Reproduce exactly the lines below, from the first through the one containing "GQA_HEADS * HEAD_DIM, GQA_KV_HEADS", and nothing more.

PROVIDED RECORDS —
= = = = =

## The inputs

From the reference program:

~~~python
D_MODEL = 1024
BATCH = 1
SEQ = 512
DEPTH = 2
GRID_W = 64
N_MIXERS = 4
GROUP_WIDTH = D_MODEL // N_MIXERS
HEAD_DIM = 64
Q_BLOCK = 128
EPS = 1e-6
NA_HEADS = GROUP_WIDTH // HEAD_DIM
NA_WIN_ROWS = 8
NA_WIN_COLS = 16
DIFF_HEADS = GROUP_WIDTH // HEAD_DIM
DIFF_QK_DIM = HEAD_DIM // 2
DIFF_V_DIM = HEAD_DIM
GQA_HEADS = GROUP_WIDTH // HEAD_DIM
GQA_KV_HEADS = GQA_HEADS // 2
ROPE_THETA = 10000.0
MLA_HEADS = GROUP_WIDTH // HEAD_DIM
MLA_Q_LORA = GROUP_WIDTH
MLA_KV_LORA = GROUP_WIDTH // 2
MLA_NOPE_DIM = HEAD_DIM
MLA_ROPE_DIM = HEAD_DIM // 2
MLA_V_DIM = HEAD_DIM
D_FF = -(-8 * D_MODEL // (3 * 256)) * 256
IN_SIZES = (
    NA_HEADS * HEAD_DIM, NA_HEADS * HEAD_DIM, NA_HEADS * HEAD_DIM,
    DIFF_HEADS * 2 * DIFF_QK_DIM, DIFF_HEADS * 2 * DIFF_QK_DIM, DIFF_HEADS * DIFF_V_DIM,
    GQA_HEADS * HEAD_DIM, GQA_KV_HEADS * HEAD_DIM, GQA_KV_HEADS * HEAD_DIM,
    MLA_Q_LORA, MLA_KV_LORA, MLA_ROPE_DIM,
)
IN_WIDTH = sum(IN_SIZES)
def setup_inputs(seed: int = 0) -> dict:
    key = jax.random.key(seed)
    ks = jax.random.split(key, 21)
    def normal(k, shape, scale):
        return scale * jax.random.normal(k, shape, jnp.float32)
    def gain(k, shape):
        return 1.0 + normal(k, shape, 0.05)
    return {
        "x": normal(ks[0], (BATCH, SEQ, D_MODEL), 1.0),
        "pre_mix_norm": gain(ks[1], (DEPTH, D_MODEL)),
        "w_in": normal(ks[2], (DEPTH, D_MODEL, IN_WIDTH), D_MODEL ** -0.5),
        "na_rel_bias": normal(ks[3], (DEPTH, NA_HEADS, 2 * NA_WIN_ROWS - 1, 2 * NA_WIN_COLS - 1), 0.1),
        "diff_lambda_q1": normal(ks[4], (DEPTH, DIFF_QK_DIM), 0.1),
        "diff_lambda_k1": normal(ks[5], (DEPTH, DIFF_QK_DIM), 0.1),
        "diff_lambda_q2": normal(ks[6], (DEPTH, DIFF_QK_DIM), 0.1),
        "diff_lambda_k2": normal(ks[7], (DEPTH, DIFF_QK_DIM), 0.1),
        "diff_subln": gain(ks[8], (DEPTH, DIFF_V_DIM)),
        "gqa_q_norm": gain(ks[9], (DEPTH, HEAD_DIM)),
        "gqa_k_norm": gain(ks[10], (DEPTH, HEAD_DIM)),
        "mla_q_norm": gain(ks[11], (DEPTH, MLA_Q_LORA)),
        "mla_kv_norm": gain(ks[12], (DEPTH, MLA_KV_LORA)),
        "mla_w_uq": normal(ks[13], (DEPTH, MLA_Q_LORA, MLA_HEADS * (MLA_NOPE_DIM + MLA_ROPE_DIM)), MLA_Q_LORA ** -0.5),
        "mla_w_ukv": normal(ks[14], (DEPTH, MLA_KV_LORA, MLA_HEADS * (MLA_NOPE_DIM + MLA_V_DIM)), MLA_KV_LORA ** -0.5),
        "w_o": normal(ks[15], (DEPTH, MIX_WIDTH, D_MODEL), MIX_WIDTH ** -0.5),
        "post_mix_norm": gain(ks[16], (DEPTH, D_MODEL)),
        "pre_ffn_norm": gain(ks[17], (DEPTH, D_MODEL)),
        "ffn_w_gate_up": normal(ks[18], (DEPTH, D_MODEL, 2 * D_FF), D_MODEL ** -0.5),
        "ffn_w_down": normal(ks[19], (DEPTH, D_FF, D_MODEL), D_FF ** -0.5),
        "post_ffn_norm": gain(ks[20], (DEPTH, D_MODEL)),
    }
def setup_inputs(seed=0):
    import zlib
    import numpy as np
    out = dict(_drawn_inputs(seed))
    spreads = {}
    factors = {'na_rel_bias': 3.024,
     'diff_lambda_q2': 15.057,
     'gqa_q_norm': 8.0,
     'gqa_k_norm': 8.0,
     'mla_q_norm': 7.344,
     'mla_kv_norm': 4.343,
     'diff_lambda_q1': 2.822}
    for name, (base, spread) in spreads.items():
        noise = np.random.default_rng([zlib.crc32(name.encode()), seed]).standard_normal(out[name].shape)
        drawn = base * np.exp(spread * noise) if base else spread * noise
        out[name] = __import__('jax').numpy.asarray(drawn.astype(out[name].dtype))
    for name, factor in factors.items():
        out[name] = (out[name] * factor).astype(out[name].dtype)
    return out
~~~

= = = = =

EXPECTED OUTPUT —
## The inputs

From the reference program:

~~~python
D_MODEL = 1024
BATCH = 1
SEQ = 512
DEPTH = 2
GRID_W = 64
N_MIXERS = 4
GROUP_WIDTH = D_MODEL // N_MIXERS
HEAD_DIM = 64
Q_BLOCK = 128
EPS = 1e-6
NA_HEADS = GROUP_WIDTH // HEAD_DIM
NA_WIN_ROWS = 8
NA_WIN_COLS = 16
DIFF_HEADS = GROUP_WIDTH // HEAD_DIM
DIFF_QK_DIM = HEAD_DIM // 2
DIFF_V_DIM = HEAD_DIM
GQA_HEADS = GROUP_WIDTH // HEAD_DIM
GQA_KV_HEADS = GQA_HEADS // 2
ROPE_THETA = 10000.0
MLA_HEADS = GROUP_WIDTH // HEAD_DIM
MLA_Q_LORA = GROUP_WIDTH
MLA_KV_LORA = GROUP_WIDTH // 2
MLA_NOPE_DIM = HEAD_DIM
MLA_ROPE_DIM = HEAD_DIM // 2
MLA_V_DIM = HEAD_DIM
D_FF = -(-8 * D_MODEL // (3 * 256)) * 256
IN_SIZES = (
    NA_HEADS * HEAD_DIM, NA_HEADS * HEAD_DIM, NA_HEADS * HEAD_DIM,
    DIFF_HEADS * 2 * DIFF_QK_DIM, DIFF_HEADS * 2 * DIFF_QK_DIM, DIFF_HEADS * DIFF_V_DIM,
    GQA_HEADS * HEAD_DIM, GQA_KV_HEADS * HEAD_DIM, GQA_KV_HEADS * HEAD_DIM,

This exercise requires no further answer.